→ Your goal: Please print the data again exactly as given.

→ Given records:
********

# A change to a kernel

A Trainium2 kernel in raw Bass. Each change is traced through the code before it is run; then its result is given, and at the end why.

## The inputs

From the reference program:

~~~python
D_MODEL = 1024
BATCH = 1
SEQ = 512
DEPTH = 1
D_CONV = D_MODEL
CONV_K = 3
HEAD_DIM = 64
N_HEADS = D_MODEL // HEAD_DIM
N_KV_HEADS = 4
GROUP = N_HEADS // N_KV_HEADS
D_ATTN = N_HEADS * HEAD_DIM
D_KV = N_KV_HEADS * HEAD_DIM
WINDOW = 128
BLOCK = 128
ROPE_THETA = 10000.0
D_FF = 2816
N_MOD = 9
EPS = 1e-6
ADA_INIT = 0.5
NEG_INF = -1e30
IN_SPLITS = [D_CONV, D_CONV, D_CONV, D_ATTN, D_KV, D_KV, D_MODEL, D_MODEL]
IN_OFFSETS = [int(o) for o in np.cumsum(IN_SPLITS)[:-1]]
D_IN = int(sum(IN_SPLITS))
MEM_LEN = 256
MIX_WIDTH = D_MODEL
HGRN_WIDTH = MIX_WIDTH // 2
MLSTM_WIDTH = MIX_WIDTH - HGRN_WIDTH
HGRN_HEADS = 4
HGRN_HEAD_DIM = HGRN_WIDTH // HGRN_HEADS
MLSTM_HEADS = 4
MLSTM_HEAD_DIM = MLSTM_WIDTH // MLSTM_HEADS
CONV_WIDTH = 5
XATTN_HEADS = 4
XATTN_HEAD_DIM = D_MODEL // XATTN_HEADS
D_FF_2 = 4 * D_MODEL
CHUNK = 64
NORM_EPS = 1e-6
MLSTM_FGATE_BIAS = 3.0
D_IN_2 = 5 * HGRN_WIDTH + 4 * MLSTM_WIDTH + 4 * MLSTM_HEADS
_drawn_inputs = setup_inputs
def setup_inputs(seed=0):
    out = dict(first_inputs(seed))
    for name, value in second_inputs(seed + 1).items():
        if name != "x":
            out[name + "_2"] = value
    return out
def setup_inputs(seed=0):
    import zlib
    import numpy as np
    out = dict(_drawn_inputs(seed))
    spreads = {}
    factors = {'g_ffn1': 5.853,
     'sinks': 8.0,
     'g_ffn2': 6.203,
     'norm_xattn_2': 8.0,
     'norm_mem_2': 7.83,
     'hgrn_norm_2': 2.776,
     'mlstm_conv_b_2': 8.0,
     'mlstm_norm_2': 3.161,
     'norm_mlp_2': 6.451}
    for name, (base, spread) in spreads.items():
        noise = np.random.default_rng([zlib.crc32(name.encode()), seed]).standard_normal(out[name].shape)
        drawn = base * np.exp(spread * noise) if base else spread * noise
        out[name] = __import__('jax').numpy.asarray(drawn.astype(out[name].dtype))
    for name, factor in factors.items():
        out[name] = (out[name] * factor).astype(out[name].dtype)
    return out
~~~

********

→ Response to this exercise:
# A change to a kernel

A Trainium2 kernel in raw Bass. Each change is traced through the code before it is run; then its result is given, and at the end why.

## The inputs

From the reference program:

~~~python
D_MODEL = 1024
BATCH = 1
SEQ = 512
DEPTH = 1
D_CONV = D_MODEL
CONV_K = 3
HEAD_DIM = 64
N_HEADS = D_MODEL // HEAD_DIM
N_KV_HEADS = 4
GROUP = N_HEADS // N_KV_HEADS
D_ATTN = N_HEADS * HEAD_DIM
D_KV = N_KV_HEADS * HEAD_DIM
WINDOW = 128
BLOCK = 128
ROPE_THETA = 10000.0
D_FF = 2816
N_MOD = 9
EPS = 1e-6
ADA_INIT = 0.5
NEG_INF = -1e30
IN_SPLITS = [D_CONV, D_CONV, D_CONV, D_ATTN, D_KV, D_KV, D_MODEL, D_MODEL]
IN_OFFSETS = [int(o) for o in np.cumsum(IN_SPLITS)[:-1]]
D_IN = int(sum(IN_SPLITS))
MEM_LEN = 256
MIX_WIDTH = D_MODEL
HGRN_WIDTH = MIX_WIDTH // 2
MLSTM_WIDTH = MIX_WIDTH - HGRN_WIDTH
HGRN_HEADS = 4
HGRN_HEAD_DIM = HGRN_WIDTH // HGRN_HEADS
MLSTM_HEADS = 4
MLSTM_HEAD_DIM = MLSTM_WIDTH // MLSTM_HEADS
CONV_WIDTH = 5
XATTN_HEADS = 4
XATTN_HEAD_DIM = D_MODEL // XATTN_HEADS
D_FF_2 = 4 * D_MODEL
CHUNK = 64
NORM_EPS = 1e-6
MLSTM_FGATE_BIAS = 3.0
D_IN_2 = 5 * HGRN_WIDTH + 4 * MLSTM_WIDTH + 4 * MLSTM_HEADS
_drawn_inputs = setup_inputs
def setup_inputs(seed=0):
    out = dict(first_inputs(seed))
    for name, value in second_inputs(seed + 1).items():
        if name != "x":
            out[name + "_2"] = value
    return out
def setup_inputs(seed=0):
    import zlib
    import numpy as np
    out = dict(_drawn_inputs(seed))
    spreads = {}
    factors = {'g_ffn1': 5.853,
     'sinks': 8.0,
     'g_ffn2': 6.203,
     'norm_xattn_2': 8.0,
     'norm_mem_2': 7.83,
     'hgrn_norm_2': 2.776,
     'mlstm_conv_b_2': 8.0,
     'mlstm_norm_2': 3.161,
     'norm_mlp_2': 6.451}
    for name, (base, spread) in spreads.items():
        noise = np.random.default_rng([zlib.crc32(name.encode()), seed]).standard_normal(out[name].shape)
        drawn = base * np.exp(spread * noise) if base else spread * noise
        out[name] = __import__('jax').numpy.asarray(drawn.astype(out[name].dtype))
    for name, factor in factors.items():
        out[name] = (out[name] * factor).astype(out[name].dtype)
    return out
~~~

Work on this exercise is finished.